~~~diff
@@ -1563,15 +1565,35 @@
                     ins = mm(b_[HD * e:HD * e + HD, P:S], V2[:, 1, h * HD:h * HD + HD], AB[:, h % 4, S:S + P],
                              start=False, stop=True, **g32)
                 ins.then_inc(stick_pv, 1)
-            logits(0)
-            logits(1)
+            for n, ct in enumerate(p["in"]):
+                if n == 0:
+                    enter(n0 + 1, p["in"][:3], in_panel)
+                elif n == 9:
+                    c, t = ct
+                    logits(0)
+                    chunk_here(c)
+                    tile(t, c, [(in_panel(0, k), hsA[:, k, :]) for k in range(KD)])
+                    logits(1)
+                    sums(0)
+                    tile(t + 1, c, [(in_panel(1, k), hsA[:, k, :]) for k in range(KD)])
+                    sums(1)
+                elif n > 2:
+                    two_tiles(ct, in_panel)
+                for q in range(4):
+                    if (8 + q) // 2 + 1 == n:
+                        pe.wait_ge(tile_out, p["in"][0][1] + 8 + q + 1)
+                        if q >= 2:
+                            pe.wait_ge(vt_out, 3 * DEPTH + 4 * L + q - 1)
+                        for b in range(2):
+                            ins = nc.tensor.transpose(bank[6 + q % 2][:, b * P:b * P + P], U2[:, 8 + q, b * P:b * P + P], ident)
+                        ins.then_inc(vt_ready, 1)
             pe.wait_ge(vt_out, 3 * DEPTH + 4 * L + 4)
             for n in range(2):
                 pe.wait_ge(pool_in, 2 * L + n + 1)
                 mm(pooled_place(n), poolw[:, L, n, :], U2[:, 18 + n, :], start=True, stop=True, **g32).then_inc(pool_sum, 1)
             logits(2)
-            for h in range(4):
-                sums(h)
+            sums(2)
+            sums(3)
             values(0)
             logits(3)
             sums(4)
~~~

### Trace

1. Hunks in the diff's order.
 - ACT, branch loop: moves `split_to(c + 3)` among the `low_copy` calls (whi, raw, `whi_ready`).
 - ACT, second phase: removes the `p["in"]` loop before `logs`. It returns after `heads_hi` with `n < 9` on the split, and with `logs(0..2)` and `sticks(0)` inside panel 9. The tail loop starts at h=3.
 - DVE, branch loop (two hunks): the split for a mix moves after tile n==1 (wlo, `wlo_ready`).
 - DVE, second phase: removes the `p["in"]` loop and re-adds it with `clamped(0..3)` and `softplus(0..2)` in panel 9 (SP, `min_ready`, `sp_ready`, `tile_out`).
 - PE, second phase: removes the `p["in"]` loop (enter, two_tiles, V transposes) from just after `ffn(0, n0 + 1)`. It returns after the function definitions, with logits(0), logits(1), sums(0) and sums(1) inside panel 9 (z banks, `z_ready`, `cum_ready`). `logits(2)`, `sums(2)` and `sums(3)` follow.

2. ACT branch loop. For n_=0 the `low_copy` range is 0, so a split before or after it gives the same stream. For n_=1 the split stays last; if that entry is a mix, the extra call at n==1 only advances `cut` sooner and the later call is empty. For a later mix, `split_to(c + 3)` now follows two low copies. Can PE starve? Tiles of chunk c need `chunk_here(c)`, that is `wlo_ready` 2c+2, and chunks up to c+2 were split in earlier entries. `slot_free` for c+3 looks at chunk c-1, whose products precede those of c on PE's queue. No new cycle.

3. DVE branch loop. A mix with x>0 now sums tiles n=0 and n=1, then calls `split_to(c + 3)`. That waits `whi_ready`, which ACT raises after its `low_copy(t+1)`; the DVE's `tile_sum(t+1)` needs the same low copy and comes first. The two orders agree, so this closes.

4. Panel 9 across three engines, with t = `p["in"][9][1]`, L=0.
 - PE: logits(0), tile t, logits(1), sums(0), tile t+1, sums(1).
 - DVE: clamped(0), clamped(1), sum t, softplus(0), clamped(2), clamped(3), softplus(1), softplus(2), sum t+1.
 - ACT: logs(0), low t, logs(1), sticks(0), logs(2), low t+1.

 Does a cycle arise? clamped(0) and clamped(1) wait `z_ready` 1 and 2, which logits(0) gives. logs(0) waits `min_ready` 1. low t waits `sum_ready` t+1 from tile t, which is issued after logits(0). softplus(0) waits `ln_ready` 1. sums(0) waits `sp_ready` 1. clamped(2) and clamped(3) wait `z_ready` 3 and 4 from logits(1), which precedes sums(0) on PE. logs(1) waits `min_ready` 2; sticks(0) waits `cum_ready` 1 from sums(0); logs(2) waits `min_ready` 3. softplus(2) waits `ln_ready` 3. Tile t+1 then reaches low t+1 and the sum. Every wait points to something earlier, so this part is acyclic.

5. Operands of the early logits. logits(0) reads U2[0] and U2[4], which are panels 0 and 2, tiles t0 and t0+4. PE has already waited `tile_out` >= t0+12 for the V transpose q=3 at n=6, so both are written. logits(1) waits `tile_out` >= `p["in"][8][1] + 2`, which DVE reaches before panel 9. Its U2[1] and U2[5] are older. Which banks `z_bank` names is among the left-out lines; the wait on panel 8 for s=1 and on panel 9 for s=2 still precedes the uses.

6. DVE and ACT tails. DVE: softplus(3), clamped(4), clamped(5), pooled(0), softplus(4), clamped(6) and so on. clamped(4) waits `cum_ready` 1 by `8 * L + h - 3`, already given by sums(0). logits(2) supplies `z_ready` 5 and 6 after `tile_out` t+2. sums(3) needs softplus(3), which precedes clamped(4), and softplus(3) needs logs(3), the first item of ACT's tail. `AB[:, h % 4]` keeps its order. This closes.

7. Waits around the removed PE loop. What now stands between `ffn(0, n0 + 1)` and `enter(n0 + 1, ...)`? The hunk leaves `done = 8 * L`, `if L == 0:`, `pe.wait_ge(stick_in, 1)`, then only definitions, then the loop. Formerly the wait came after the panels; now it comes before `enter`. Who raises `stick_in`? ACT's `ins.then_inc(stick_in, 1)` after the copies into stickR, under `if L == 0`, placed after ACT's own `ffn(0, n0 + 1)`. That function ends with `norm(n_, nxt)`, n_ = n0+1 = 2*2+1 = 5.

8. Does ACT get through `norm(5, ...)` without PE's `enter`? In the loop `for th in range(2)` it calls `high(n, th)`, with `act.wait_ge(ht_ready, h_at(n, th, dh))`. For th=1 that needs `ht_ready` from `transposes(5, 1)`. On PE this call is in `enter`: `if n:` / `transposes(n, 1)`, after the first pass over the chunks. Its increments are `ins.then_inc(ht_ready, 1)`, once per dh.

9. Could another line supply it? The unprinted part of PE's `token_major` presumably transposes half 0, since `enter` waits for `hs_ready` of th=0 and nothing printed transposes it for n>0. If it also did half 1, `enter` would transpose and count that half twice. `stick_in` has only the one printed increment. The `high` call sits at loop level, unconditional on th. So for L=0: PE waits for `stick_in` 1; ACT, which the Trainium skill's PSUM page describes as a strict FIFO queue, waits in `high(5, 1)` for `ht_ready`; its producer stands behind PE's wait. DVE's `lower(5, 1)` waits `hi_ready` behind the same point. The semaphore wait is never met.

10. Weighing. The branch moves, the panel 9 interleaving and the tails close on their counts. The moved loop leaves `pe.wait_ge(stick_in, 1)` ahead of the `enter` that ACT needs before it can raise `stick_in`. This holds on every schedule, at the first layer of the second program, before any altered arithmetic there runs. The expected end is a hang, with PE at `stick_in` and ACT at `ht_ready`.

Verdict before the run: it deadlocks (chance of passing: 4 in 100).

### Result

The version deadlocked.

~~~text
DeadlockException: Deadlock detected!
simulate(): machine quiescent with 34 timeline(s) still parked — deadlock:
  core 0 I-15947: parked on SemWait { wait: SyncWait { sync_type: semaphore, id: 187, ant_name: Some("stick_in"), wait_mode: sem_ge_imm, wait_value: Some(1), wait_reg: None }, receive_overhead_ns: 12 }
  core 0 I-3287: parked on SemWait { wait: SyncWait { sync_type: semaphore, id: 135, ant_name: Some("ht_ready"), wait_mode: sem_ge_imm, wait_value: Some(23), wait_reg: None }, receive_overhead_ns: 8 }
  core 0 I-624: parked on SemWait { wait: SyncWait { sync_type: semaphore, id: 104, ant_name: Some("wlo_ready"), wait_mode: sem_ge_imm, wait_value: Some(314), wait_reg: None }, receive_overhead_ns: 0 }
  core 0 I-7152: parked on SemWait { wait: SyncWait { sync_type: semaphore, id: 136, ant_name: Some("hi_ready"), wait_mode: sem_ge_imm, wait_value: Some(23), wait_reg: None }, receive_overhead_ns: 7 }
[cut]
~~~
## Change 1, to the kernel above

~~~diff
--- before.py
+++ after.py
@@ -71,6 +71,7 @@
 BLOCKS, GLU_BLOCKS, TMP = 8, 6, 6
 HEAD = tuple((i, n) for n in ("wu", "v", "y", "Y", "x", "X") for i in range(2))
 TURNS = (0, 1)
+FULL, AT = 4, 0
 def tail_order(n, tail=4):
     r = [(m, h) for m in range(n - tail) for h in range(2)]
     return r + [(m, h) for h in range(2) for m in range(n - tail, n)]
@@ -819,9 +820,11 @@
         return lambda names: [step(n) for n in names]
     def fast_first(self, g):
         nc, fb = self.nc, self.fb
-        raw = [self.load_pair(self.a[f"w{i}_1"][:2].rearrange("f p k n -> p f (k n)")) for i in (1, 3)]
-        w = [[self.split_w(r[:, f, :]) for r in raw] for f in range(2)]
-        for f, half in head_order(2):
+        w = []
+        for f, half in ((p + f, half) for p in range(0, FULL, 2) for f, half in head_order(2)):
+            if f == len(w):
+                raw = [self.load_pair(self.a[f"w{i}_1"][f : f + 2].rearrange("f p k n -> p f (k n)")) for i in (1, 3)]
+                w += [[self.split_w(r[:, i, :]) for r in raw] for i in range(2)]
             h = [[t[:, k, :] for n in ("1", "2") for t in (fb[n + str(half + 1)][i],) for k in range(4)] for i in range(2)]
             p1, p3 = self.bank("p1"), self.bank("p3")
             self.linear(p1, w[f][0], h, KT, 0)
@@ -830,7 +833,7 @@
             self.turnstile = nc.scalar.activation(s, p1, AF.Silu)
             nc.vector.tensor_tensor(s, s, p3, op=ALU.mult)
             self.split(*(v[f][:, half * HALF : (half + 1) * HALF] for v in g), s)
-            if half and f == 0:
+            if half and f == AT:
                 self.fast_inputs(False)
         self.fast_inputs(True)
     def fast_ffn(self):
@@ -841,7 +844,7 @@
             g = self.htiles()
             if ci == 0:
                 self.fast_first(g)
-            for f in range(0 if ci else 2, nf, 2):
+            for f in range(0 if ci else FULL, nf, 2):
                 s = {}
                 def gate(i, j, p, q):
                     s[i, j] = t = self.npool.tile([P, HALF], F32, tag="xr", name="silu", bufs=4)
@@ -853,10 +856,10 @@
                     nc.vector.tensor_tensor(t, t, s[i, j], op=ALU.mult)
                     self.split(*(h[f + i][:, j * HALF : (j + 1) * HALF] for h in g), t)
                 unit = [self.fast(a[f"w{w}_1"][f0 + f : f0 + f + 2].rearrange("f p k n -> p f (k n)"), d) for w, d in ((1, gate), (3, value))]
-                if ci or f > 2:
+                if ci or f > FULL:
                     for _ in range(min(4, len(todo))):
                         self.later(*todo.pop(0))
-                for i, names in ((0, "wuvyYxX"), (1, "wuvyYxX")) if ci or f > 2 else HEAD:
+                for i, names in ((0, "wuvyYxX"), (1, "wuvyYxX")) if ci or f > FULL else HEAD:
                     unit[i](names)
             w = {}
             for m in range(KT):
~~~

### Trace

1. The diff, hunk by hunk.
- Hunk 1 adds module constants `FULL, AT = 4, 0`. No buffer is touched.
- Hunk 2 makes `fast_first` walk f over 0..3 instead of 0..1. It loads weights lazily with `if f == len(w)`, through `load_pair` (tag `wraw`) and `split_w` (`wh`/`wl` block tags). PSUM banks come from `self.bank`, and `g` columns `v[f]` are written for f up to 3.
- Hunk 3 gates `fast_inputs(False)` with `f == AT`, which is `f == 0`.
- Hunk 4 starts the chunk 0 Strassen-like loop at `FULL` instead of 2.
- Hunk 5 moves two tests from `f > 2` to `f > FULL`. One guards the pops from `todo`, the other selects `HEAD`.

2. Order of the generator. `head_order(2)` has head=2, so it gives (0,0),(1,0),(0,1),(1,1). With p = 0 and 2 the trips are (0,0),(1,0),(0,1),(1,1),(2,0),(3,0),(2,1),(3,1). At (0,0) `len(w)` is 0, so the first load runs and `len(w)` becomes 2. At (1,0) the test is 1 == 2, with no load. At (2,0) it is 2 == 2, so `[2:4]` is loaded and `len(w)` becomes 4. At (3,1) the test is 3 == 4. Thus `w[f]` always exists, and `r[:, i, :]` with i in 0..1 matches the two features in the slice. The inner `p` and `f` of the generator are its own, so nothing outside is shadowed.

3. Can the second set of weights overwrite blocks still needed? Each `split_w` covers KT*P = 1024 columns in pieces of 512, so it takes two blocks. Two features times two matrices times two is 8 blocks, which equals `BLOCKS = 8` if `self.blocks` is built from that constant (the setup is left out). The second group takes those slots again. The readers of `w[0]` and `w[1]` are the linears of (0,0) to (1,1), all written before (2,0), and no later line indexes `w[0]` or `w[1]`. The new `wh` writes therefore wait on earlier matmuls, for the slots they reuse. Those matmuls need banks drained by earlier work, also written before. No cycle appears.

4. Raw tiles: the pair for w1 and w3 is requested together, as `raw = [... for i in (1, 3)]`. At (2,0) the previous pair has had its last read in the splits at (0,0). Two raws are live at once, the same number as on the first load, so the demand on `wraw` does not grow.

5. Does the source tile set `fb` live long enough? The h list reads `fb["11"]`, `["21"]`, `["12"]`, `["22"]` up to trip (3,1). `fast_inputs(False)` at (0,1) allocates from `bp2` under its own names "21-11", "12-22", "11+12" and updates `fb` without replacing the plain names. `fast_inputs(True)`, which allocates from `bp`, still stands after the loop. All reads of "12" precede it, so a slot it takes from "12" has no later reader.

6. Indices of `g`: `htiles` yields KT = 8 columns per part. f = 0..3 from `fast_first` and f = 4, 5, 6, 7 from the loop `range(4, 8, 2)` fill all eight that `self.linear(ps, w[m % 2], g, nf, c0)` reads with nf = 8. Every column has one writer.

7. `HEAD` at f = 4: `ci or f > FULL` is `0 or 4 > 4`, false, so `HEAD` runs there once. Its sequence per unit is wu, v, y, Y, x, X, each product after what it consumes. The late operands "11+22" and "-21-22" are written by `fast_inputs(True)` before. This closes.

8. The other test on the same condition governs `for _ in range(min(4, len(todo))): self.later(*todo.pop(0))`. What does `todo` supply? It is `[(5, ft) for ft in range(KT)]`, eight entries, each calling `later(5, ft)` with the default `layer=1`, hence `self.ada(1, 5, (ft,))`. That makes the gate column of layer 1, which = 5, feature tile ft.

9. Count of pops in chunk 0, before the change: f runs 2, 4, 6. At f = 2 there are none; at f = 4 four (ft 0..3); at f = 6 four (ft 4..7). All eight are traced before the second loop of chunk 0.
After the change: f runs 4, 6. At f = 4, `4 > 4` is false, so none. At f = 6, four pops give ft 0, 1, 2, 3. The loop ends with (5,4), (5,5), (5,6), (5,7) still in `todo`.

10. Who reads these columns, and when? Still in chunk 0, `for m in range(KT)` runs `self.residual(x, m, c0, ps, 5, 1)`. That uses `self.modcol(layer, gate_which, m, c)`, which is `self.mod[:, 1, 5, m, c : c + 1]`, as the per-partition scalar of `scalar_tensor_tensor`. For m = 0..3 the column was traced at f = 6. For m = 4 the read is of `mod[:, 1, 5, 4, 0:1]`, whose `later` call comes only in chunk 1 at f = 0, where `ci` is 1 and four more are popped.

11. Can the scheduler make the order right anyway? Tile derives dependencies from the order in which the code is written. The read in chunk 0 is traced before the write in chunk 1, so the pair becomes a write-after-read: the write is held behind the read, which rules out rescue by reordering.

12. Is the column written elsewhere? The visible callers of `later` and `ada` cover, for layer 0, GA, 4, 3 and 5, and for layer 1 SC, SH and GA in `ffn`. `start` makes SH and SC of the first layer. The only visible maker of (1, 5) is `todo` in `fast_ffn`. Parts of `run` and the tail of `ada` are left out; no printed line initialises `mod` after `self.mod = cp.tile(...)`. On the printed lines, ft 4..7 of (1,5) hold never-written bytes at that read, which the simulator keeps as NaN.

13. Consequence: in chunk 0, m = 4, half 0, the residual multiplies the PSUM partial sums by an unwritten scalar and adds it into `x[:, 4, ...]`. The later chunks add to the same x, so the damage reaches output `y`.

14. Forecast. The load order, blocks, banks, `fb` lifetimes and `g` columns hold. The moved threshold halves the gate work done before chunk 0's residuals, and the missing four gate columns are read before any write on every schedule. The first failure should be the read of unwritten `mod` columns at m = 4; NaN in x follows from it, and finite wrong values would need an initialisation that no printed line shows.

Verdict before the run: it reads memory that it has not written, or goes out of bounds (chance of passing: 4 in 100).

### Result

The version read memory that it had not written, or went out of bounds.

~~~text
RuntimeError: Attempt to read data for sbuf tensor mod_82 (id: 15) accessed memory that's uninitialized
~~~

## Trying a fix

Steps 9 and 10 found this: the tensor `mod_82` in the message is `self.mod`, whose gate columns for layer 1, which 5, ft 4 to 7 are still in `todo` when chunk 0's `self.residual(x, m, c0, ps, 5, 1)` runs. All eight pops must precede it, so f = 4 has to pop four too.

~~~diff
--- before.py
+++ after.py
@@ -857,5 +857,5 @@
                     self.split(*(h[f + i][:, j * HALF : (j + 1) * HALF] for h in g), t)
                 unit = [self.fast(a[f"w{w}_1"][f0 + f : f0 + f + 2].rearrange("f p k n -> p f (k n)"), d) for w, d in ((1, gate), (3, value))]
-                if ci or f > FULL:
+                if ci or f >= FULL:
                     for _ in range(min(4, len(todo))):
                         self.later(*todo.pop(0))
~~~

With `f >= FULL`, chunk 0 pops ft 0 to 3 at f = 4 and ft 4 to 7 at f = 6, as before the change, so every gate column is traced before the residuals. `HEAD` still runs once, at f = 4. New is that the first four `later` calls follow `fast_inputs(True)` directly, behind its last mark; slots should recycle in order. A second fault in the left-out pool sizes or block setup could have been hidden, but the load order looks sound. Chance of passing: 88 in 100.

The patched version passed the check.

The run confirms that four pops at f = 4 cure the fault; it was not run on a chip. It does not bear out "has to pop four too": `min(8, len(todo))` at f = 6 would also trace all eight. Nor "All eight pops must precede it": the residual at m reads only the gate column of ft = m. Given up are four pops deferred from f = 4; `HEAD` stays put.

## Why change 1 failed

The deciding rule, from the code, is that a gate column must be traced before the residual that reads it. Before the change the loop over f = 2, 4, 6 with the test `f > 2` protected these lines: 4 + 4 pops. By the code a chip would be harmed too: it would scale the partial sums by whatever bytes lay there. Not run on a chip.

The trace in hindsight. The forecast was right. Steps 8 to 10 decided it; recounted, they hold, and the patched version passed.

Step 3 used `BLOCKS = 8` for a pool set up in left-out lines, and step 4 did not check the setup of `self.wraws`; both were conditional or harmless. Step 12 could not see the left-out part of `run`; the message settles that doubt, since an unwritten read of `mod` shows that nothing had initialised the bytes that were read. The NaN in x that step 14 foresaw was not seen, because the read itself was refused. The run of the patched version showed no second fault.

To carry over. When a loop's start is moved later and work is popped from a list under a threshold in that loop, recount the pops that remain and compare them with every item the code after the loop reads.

====

TASK TO COMPLETE – Return only the stretch of the material above from the line holding "1. Hunks in the diff's order." through the line holding "- ACT, second", copied exactly.

OUTPUT FOR THIS EXERCISE –
1. Hunks in the diff's order.
 - ACT, branch loop: moves `split_to(c + 3)` among the `low_copy` calls (whi, raw, `whi_ready`).
 - ACT, second phase: removes the `p["in"]` loop before `logs`. It returns after `heads_hi` with `n < 9` on the split, and with `logs(0..2)` and `sticks(0)` inside panel 9. The tail loop starts at h=3.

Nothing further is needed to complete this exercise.